- **Work order**
Copy out each line from the start of the material below until the line with "- The stall", that line included.

====== Material provided

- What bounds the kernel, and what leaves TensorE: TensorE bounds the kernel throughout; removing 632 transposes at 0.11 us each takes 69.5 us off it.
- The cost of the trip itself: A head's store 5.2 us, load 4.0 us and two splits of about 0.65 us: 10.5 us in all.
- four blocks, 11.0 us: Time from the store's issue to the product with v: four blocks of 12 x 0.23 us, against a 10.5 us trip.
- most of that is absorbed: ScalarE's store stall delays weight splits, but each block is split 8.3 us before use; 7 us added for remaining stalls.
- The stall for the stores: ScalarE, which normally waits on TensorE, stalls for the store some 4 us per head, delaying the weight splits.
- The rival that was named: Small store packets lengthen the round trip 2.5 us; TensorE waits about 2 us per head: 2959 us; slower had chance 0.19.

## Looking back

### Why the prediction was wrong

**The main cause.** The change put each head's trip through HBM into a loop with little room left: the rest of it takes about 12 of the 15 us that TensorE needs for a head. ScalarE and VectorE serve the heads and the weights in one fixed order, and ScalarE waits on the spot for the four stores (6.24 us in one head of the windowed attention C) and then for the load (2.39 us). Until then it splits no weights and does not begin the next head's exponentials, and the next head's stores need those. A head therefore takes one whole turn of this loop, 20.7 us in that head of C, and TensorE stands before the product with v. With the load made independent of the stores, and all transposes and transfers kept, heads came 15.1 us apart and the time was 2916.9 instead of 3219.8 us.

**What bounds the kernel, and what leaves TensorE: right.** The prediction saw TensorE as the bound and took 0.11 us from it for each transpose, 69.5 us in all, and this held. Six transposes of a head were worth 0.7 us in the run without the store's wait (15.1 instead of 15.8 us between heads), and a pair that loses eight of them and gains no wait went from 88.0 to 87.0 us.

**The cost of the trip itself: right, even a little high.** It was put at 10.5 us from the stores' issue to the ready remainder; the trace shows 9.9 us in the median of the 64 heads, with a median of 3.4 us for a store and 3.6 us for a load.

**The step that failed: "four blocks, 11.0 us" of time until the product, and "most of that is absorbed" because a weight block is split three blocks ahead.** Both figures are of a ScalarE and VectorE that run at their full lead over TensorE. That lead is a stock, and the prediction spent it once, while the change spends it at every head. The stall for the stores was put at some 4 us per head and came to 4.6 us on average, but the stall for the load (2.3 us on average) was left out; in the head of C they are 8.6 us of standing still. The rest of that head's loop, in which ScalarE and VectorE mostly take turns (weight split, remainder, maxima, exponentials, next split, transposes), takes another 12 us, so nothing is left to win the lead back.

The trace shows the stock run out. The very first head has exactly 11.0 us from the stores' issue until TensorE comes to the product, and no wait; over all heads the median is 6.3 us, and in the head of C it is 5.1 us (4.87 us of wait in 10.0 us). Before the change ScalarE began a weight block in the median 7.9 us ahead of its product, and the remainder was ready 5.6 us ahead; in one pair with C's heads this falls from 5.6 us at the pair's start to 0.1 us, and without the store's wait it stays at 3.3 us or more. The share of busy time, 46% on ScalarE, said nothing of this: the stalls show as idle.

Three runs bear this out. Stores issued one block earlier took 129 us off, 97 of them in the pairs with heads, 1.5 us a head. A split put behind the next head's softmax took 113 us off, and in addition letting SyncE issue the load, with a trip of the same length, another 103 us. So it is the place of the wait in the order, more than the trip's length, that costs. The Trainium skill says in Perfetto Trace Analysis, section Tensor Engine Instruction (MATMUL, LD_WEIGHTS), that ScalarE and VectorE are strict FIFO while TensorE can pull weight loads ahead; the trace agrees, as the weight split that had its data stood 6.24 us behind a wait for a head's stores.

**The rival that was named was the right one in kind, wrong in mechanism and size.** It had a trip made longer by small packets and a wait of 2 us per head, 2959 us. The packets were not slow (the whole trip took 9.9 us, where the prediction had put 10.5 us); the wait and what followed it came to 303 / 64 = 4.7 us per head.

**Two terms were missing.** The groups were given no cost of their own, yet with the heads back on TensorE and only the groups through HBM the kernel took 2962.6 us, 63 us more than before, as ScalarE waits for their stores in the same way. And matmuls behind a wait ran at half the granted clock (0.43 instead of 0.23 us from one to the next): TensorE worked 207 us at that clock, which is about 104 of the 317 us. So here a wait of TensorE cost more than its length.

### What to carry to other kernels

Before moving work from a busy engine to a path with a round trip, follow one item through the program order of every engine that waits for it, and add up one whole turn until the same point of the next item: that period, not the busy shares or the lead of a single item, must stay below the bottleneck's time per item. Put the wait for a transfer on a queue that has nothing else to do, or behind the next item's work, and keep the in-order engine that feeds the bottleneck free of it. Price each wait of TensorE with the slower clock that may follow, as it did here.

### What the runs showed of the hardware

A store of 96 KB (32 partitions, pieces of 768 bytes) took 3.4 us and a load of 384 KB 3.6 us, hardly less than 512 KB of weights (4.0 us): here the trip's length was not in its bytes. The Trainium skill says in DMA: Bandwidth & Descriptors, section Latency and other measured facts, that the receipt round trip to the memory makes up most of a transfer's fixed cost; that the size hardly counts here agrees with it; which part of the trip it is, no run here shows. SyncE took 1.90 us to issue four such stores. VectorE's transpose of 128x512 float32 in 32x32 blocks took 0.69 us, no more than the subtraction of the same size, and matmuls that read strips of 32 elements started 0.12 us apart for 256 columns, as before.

============

- **Exercise output**
- What bounds the kernel, and what leaves TensorE: TensorE bounds the kernel throughout; removing 632 transposes at 0.11 us each takes 69.5 us off it.
- The cost of the trip itself: A head's store 5.2 us, load 4.0 us and two splits of about 0.65 us: 10.5 us in all.
- four blocks, 11.0 us: Time from the store's issue to the product with v: four blocks of 12 x 0.23 us, against a 10.5 us trip.
- most of that is absorbed: ScalarE's store stall delays weight splits, but each block is split 8.3 us before use; 7 us added for remaining stalls.
- The stall for the stores: ScalarE, which normally waits on TensorE, stalls for the store some 4 us per head, delaying the weight splits.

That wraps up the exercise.